EXERCISE BRIEF: Each line of the data that includes "distance" must be copied.

^^^^^^^^^^^^^^^^

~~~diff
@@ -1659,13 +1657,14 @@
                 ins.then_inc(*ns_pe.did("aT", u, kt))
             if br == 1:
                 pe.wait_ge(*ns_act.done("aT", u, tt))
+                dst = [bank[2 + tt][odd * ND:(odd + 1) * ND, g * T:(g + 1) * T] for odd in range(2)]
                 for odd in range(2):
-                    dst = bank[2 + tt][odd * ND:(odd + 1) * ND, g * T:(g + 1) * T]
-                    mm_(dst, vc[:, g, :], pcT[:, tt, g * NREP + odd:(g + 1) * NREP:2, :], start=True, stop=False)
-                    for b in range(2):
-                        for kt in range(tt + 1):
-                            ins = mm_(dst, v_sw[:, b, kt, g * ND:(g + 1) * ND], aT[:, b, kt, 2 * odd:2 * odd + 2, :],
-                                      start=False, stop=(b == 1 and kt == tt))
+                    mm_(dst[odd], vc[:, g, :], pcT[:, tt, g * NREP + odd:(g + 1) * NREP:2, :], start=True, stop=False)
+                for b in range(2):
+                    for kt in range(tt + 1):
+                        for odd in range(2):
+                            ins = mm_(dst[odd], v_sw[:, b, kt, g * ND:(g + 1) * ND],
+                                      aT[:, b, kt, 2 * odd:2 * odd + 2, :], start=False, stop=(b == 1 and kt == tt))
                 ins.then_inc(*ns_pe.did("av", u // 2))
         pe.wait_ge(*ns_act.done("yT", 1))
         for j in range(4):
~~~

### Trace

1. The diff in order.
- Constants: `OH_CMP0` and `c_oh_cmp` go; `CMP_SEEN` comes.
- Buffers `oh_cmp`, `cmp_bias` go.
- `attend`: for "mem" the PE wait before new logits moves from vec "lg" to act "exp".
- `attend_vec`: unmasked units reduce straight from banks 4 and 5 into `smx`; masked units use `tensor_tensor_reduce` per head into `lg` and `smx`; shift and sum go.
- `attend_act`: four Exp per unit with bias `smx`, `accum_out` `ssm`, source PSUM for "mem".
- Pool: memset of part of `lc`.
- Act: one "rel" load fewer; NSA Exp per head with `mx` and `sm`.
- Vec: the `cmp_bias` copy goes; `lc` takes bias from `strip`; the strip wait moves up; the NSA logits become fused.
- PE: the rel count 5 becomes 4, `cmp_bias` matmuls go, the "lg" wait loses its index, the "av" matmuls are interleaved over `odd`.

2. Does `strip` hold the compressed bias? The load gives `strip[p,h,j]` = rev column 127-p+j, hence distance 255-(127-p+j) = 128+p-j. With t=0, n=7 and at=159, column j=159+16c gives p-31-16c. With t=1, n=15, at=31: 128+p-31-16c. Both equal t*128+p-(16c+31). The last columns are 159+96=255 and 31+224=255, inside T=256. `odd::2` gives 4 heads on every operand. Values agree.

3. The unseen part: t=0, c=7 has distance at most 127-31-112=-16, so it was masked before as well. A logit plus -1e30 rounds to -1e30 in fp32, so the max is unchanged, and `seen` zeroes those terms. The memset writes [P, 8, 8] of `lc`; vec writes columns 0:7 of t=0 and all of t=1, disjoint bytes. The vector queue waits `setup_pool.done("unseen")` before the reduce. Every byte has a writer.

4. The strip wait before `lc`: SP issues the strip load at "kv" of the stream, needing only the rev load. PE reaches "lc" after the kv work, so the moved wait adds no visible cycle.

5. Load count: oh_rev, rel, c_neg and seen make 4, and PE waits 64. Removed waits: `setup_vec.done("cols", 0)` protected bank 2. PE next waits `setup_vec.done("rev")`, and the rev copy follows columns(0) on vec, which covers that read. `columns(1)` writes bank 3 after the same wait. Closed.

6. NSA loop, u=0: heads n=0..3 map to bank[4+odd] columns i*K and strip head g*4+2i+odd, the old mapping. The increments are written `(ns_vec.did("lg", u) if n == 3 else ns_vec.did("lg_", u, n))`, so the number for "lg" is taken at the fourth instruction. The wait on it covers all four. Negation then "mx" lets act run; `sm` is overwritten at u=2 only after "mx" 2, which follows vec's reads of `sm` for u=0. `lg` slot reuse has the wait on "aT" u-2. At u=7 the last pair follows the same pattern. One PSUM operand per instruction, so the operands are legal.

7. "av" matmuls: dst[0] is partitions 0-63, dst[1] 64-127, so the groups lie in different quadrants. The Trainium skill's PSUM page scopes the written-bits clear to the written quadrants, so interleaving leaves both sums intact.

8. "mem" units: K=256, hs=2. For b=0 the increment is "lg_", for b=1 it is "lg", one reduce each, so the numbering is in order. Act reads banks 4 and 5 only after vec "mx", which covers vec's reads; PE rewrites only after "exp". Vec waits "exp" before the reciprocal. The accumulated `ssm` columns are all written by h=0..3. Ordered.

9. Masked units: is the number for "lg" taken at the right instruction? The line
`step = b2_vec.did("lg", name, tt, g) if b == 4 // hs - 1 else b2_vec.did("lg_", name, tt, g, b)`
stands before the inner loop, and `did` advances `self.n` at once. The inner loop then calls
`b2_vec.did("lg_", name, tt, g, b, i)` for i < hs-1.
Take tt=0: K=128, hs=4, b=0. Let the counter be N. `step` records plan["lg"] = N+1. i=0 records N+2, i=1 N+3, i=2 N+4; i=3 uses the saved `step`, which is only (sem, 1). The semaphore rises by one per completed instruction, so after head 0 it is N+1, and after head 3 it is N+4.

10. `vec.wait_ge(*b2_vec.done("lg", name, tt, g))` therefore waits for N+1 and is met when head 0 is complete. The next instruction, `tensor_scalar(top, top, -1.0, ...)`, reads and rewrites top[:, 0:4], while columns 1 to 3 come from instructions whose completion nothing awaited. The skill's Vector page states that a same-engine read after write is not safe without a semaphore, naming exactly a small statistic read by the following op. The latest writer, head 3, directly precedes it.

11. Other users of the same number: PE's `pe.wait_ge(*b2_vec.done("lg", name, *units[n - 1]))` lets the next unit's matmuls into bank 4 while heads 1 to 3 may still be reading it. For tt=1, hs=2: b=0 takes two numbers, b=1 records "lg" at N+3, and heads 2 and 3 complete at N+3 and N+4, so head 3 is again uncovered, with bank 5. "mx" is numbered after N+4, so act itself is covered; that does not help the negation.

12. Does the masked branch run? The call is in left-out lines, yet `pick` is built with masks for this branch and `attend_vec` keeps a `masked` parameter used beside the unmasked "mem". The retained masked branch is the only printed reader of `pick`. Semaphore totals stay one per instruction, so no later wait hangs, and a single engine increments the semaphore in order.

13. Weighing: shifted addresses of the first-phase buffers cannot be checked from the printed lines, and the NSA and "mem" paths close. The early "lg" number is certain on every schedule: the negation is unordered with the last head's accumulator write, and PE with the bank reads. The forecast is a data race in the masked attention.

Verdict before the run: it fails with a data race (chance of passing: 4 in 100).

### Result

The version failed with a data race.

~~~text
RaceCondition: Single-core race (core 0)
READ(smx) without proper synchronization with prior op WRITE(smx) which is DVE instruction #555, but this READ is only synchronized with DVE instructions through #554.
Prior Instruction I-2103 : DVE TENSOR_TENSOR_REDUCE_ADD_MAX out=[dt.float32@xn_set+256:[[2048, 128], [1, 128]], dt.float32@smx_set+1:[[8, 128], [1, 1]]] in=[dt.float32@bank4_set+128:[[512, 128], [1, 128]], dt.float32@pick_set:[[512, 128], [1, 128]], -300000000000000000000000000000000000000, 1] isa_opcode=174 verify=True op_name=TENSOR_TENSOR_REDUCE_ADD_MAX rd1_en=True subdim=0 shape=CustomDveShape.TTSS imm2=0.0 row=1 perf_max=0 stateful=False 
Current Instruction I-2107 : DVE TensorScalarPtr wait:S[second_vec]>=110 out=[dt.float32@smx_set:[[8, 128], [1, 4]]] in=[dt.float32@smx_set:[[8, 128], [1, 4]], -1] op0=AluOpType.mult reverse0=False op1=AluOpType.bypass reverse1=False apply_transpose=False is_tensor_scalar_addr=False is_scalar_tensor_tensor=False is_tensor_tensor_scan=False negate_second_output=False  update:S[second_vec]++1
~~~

^^^^^^^^^^^^^^^^

WRITTEN REPLY:
2. Does `strip` hold the compressed bias? The load gives `strip[p,h,j]` = rev column 127-p+j, hence distance 255-(127-p+j) = 128+p-j. With t=0, n=7 and at=159, column j=159+16c gives p-31-16c. With t=1, n=15, at=31: 128+p-31-16c. Both equal t*128+p-(16c+31). The last columns are 159+96=255 and 31+224=255, inside T=256. `odd::2` gives 4 heads on every operand. Values agree.
3. The unseen part: t=0, c=7 has distance at most 127-31-112=-16, so it was masked before as well. A logit plus -1e30 rounds to -1e30 in fp32, so the max is unchanged, and `seen` zeroes those terms. The memset writes [P, 8, 8] of `lc`; vec writes columns 0:7 of t=0 and all of t=1, disjoint bytes. The vector queue waits `setup_pool.done("unseen")` before the reduce. Every byte has a writer.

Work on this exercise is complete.